BRIEF: How do the records below read from their first line through the line containing "stream, turn, unfold"? Write those lines out exactly.

==== DATA UNDER STUDY

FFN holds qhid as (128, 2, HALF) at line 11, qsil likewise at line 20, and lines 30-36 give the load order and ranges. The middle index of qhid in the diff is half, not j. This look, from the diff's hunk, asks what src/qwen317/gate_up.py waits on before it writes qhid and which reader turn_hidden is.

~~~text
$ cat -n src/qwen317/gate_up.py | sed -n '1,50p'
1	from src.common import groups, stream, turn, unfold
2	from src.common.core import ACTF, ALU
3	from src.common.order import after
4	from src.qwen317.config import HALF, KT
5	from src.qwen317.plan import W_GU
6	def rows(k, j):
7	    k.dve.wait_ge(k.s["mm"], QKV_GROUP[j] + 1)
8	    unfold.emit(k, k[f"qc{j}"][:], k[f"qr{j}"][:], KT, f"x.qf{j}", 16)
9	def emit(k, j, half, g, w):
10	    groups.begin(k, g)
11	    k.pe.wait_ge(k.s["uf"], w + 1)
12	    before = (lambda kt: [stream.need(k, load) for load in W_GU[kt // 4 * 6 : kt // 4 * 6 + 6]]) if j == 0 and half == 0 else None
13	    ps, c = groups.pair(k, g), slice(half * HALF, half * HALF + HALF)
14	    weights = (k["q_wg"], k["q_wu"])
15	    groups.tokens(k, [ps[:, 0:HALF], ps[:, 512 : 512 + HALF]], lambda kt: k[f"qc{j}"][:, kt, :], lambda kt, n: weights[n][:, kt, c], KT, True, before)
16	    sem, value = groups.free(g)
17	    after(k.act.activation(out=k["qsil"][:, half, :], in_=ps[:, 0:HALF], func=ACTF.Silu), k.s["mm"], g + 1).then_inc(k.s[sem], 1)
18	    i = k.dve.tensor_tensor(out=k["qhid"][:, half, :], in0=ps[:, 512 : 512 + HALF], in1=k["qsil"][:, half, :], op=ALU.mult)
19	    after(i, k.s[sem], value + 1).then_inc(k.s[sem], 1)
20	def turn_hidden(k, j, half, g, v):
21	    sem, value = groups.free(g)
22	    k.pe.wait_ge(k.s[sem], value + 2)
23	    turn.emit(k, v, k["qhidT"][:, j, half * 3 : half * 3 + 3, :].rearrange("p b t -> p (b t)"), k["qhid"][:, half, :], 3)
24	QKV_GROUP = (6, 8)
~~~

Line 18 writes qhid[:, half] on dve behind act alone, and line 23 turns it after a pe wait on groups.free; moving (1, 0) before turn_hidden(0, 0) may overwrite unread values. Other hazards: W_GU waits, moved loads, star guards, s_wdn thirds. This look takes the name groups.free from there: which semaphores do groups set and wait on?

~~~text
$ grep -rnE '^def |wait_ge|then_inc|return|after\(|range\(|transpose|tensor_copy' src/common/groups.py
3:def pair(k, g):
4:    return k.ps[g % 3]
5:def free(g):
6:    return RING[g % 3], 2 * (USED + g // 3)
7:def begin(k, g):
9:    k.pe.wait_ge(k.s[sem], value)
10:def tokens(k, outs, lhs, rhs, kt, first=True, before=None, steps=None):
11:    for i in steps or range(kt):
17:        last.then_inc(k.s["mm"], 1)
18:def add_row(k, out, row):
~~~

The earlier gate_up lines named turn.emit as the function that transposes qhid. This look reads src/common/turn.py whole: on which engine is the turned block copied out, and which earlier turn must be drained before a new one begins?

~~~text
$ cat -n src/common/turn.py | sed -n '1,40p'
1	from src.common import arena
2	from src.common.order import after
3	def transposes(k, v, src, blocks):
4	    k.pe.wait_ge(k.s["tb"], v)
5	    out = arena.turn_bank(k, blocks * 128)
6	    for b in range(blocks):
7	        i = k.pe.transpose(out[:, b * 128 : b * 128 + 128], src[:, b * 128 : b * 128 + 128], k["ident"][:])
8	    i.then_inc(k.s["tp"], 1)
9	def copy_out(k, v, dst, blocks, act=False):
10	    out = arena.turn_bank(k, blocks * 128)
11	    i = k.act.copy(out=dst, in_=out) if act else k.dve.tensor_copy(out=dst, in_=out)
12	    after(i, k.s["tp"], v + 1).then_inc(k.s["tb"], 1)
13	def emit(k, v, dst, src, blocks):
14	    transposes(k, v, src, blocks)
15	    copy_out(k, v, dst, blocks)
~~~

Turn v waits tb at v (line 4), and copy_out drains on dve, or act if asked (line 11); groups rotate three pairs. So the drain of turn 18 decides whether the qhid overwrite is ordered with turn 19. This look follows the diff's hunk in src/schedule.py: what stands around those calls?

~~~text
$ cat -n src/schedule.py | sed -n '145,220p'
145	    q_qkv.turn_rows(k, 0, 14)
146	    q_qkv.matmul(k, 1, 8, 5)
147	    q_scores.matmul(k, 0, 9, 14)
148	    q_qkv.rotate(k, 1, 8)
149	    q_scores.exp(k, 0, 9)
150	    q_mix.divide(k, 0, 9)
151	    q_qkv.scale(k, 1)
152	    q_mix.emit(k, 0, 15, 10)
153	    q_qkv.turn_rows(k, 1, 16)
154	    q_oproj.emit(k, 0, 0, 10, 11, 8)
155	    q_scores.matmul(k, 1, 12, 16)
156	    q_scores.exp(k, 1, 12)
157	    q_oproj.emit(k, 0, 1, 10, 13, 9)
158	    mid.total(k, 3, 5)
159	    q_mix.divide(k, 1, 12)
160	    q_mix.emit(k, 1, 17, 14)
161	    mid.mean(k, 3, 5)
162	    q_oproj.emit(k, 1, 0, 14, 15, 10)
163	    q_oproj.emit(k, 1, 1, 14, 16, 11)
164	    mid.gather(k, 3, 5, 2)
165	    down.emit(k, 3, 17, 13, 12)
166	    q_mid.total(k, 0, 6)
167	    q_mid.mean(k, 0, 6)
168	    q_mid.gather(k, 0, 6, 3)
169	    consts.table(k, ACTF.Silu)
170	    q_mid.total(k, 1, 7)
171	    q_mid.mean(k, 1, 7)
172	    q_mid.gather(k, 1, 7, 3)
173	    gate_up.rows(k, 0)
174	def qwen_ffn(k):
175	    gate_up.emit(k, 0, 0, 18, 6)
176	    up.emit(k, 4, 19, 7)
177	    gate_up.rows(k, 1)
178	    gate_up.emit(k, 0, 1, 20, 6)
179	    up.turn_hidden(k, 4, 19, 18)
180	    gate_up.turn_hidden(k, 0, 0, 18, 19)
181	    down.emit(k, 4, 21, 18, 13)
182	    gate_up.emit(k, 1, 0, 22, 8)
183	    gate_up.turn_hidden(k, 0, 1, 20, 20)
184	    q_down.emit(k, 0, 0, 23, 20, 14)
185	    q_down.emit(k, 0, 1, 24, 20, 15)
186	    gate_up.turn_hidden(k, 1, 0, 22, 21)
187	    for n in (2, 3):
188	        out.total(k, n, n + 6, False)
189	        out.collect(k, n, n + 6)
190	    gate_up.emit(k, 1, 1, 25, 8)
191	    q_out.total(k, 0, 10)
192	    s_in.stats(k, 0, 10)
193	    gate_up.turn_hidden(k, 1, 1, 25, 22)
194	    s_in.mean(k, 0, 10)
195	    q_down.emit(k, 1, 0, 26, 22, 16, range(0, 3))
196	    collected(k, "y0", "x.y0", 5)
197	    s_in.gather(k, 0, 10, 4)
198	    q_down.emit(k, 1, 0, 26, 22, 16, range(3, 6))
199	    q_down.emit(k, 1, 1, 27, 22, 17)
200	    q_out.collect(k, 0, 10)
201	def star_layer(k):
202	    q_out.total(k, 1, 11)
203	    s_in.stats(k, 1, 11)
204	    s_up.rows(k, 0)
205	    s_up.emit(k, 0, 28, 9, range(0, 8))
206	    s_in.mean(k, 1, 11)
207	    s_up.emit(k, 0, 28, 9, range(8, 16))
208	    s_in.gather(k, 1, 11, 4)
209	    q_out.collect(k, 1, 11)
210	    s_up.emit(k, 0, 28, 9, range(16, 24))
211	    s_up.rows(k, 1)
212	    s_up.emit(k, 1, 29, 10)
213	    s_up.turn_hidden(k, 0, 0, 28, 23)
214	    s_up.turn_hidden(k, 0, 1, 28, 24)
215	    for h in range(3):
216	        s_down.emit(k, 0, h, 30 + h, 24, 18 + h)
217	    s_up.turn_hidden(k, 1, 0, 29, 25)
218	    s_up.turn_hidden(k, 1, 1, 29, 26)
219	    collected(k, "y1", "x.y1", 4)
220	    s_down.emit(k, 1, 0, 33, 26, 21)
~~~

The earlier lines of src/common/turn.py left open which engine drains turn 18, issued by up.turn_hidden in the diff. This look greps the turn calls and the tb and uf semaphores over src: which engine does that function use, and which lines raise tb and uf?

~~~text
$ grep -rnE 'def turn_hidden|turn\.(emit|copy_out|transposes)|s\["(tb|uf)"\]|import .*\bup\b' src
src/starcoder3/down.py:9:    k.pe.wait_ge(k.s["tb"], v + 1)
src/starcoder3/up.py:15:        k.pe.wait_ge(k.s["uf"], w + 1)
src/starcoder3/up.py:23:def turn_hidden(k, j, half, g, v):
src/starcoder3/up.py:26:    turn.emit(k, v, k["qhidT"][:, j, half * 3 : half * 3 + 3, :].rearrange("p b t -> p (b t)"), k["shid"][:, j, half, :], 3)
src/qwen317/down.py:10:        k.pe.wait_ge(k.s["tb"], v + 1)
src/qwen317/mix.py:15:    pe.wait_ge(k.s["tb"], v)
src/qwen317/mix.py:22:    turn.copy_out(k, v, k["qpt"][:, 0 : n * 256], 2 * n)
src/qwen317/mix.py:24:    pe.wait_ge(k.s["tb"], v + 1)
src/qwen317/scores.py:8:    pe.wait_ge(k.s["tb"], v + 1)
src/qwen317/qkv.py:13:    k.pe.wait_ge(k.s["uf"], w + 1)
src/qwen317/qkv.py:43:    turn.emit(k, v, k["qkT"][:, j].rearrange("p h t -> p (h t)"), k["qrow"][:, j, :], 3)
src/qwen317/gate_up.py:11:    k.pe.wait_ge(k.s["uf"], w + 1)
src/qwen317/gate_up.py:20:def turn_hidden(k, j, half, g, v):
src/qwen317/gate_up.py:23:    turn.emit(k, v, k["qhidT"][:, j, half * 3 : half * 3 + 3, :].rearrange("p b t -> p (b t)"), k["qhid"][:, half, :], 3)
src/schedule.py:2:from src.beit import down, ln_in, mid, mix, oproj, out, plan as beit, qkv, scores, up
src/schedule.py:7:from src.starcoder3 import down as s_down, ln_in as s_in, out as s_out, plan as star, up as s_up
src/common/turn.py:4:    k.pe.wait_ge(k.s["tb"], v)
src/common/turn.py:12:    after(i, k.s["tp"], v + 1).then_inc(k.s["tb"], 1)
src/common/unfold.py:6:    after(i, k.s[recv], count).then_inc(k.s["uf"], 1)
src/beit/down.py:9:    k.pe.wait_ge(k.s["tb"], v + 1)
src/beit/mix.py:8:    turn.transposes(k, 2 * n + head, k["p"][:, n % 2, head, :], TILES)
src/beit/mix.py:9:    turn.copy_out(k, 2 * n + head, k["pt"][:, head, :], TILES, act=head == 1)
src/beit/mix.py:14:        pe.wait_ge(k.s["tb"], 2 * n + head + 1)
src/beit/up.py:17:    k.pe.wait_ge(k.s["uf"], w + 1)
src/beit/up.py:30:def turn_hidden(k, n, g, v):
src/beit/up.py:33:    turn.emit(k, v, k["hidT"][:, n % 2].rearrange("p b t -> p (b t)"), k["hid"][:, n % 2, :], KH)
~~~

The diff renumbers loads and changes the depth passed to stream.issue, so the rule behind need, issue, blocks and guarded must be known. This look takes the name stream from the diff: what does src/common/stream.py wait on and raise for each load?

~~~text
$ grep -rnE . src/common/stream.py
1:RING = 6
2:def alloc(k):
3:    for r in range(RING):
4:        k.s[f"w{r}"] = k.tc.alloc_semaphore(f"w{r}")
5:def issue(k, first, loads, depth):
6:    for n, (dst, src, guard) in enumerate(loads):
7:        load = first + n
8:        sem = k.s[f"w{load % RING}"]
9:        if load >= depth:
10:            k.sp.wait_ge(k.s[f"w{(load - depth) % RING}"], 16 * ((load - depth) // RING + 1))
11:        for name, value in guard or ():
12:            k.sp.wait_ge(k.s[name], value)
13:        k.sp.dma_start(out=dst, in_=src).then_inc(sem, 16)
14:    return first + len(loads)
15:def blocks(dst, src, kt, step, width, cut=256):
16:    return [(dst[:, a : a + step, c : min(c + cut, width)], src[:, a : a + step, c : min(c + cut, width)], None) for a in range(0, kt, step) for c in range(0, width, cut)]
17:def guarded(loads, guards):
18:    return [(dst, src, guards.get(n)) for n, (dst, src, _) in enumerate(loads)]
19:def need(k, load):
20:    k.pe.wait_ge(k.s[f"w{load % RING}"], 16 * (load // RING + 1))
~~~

========

WRITTEN SOLUTION:
FFN holds qhid as (128, 2, HALF) at line 11, qsil likewise at line 20, and lines 30-36 give the load order and ranges. The middle index of qhid in the diff is half, not j. This look, from the diff's hunk, asks what src/qwen317/gate_up.py waits on before it writes qhid and which reader turn_hidden is.

~~~text
$ cat -n src/qwen317/gate_up.py | sed -n '1,50p'
1	from src.common import groups, stream, turn, unfold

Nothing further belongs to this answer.